## Your objective
Repeat verbatim, and only, the lines of the data below, beginning at the line that contains "The changed kernel takes" and stopping after the line that contains "What follows compares".
Segment Start: Information given
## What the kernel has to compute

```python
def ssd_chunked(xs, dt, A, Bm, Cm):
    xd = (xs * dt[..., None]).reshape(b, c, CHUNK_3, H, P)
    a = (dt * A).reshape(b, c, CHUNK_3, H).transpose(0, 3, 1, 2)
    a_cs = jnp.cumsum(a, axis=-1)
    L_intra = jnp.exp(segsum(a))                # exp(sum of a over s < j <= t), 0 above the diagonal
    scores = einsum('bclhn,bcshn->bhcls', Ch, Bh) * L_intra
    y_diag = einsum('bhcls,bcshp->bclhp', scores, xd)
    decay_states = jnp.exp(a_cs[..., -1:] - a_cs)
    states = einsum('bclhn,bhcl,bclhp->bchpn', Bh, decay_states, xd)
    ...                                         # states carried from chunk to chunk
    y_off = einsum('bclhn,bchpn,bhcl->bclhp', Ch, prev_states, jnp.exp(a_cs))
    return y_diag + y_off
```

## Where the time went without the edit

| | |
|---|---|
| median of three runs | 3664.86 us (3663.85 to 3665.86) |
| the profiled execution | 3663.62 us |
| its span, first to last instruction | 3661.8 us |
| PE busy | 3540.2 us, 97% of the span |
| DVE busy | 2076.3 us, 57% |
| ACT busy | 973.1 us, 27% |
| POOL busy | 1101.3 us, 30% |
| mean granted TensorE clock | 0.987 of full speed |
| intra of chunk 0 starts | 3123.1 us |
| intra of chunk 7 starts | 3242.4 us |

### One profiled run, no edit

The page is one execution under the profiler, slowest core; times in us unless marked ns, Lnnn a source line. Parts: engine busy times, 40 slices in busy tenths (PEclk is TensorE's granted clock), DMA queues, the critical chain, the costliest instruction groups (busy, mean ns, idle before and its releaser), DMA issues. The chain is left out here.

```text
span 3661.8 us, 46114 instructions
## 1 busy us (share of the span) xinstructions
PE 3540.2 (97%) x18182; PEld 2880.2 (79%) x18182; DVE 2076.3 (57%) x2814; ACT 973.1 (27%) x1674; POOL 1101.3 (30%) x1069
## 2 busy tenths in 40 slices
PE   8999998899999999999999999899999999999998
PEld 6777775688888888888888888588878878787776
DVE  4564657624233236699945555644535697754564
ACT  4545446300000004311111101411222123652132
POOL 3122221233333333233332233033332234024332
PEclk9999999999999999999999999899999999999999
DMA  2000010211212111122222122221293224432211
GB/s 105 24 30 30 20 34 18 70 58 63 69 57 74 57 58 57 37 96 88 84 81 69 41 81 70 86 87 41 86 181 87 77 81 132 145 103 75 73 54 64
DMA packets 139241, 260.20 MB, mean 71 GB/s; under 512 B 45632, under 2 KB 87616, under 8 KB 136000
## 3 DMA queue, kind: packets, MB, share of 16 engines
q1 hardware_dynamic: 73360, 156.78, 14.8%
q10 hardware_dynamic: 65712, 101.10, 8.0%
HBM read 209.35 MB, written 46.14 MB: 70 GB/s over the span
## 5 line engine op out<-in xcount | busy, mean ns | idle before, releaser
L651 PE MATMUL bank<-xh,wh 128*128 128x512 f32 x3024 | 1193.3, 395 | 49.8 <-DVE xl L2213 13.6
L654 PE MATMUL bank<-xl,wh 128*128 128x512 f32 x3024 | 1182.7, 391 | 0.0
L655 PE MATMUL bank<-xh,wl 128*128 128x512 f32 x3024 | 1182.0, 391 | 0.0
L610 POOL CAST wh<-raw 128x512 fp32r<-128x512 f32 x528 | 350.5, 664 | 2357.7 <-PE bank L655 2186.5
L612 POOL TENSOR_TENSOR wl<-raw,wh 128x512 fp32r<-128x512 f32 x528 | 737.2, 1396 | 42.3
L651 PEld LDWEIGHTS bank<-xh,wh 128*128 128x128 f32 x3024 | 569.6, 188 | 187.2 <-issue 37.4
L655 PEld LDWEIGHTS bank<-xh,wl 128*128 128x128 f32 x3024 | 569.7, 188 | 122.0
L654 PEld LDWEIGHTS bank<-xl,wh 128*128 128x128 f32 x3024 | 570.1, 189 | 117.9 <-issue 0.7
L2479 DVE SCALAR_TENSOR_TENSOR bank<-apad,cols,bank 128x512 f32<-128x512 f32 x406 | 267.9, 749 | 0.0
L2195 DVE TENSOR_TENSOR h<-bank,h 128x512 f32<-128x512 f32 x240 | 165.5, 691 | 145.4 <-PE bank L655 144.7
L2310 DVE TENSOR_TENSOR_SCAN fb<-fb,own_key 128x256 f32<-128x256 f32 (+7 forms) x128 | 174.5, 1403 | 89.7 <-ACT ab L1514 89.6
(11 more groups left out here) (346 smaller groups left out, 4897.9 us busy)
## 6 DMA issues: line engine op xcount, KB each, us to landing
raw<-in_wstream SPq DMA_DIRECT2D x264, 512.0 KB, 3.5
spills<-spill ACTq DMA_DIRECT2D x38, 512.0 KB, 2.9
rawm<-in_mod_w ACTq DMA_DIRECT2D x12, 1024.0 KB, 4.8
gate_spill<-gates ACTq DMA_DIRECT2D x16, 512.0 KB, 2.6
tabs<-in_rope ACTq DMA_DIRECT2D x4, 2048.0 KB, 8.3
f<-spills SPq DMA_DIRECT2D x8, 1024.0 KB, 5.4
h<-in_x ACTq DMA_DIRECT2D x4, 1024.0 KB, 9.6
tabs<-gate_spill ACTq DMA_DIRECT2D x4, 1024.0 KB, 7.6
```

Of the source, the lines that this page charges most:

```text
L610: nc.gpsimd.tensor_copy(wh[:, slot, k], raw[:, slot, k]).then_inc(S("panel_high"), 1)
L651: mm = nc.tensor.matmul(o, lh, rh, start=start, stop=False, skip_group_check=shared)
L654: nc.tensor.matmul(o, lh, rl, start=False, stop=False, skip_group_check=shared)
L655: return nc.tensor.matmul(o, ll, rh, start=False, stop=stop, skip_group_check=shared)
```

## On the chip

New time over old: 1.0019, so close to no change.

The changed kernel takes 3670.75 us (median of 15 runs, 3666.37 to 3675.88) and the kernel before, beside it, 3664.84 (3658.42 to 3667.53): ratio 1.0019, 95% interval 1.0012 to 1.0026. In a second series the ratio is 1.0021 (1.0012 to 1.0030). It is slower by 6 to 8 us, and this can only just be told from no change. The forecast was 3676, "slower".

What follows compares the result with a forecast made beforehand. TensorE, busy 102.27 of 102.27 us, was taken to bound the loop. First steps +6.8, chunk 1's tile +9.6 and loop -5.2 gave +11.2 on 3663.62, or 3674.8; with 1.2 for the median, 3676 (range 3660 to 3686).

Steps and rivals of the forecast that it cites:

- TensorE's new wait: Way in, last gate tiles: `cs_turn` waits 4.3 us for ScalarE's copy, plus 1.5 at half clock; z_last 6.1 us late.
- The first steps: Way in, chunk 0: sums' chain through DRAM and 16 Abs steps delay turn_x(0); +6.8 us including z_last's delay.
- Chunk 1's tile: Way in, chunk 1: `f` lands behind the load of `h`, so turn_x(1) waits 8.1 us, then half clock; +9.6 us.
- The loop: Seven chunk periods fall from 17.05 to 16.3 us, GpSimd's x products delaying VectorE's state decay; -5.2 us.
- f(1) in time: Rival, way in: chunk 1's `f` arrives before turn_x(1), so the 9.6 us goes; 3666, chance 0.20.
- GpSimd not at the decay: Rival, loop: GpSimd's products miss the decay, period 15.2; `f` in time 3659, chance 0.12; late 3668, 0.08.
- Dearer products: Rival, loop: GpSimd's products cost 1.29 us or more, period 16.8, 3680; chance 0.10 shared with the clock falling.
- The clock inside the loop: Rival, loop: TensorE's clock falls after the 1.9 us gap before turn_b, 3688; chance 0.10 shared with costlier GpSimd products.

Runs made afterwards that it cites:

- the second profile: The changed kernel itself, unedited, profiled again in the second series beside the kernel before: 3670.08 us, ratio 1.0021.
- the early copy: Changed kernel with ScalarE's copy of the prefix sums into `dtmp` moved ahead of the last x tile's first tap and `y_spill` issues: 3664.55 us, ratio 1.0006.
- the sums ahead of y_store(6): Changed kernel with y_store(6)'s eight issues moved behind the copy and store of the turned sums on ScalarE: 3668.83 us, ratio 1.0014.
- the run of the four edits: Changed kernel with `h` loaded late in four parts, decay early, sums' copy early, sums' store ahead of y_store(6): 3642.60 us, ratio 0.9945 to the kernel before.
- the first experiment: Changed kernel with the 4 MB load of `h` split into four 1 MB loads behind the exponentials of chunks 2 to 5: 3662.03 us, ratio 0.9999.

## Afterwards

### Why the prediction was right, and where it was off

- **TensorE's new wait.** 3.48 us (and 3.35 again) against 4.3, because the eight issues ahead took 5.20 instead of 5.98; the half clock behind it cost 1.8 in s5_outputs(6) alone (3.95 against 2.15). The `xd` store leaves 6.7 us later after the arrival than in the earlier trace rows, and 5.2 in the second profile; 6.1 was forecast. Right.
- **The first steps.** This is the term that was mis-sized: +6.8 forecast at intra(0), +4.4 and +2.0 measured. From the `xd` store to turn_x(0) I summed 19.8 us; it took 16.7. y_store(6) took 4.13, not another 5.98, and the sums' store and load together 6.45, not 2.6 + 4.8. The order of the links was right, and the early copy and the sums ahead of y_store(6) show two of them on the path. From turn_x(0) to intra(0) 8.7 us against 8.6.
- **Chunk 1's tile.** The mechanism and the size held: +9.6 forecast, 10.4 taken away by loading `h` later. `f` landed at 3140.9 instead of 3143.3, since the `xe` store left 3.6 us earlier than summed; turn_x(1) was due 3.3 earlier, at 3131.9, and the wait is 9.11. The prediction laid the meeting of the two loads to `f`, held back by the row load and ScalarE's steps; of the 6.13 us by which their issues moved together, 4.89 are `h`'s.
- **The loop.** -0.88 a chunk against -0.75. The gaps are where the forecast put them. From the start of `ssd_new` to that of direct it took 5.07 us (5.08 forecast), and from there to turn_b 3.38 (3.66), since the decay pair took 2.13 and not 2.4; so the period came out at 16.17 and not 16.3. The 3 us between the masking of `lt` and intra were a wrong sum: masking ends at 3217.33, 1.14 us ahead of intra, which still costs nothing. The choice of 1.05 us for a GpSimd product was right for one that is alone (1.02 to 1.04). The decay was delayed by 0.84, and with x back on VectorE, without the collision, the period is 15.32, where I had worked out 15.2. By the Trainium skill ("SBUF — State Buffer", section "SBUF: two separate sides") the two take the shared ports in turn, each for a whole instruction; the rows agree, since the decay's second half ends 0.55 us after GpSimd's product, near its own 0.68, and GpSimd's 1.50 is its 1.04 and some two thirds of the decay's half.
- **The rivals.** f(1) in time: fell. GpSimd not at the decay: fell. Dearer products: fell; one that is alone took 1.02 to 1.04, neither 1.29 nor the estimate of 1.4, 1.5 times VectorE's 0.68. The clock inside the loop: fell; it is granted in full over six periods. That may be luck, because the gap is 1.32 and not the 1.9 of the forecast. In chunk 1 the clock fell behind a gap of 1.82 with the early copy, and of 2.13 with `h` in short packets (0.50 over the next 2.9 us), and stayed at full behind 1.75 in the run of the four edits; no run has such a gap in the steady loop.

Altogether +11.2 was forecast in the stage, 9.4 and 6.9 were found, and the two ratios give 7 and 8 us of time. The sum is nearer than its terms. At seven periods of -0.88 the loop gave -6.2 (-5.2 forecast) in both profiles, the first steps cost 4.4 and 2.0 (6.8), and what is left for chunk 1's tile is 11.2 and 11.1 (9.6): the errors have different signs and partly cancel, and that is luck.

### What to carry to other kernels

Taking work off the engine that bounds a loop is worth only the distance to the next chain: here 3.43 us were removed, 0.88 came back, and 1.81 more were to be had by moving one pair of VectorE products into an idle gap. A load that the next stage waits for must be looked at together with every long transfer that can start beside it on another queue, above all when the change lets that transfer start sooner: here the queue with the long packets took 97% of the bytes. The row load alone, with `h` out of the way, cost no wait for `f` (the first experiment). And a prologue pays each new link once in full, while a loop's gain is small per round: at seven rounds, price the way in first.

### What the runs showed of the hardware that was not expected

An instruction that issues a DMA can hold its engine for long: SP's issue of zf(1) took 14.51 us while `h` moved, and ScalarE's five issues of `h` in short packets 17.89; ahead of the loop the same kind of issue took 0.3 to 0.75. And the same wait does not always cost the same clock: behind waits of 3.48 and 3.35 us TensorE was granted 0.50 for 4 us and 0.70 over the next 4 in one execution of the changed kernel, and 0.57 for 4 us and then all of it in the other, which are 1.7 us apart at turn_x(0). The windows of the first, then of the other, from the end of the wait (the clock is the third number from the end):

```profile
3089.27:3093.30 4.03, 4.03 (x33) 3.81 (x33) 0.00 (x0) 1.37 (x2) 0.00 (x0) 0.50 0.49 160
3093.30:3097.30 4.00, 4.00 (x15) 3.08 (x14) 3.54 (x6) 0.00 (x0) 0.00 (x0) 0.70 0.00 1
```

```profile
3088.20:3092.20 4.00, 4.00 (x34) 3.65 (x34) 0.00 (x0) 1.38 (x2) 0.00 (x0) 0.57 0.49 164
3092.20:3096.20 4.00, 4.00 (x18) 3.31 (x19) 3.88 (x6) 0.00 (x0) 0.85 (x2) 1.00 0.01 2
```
Segment End: Information given
## Task response
The changed kernel takes 3670.75 us (median of 15 runs, 3666.37 to 3675.88) and the kernel before, beside it, 3664.84 (3658.42 to 3667.53): ratio 1.0019, 95% interval 1.0012 to 1.0026. In a second series the ratio is 1.0021 (1.0012 to 1.0030). It is slower by 6 to 8 us, and this can only just be told from no change. The forecast was 3676, "slower".

What follows compares the result with a forecast made beforehand. TensorE, busy 102.27 of 102.27 us, was taken to bound the loop. First steps +6.8, chunk 1's tile +9.6 and loop -5.2 gave +11.2 on 3663.62, or 3674.8; with 1.2 for the median, 3676 (range 3660 to 3686).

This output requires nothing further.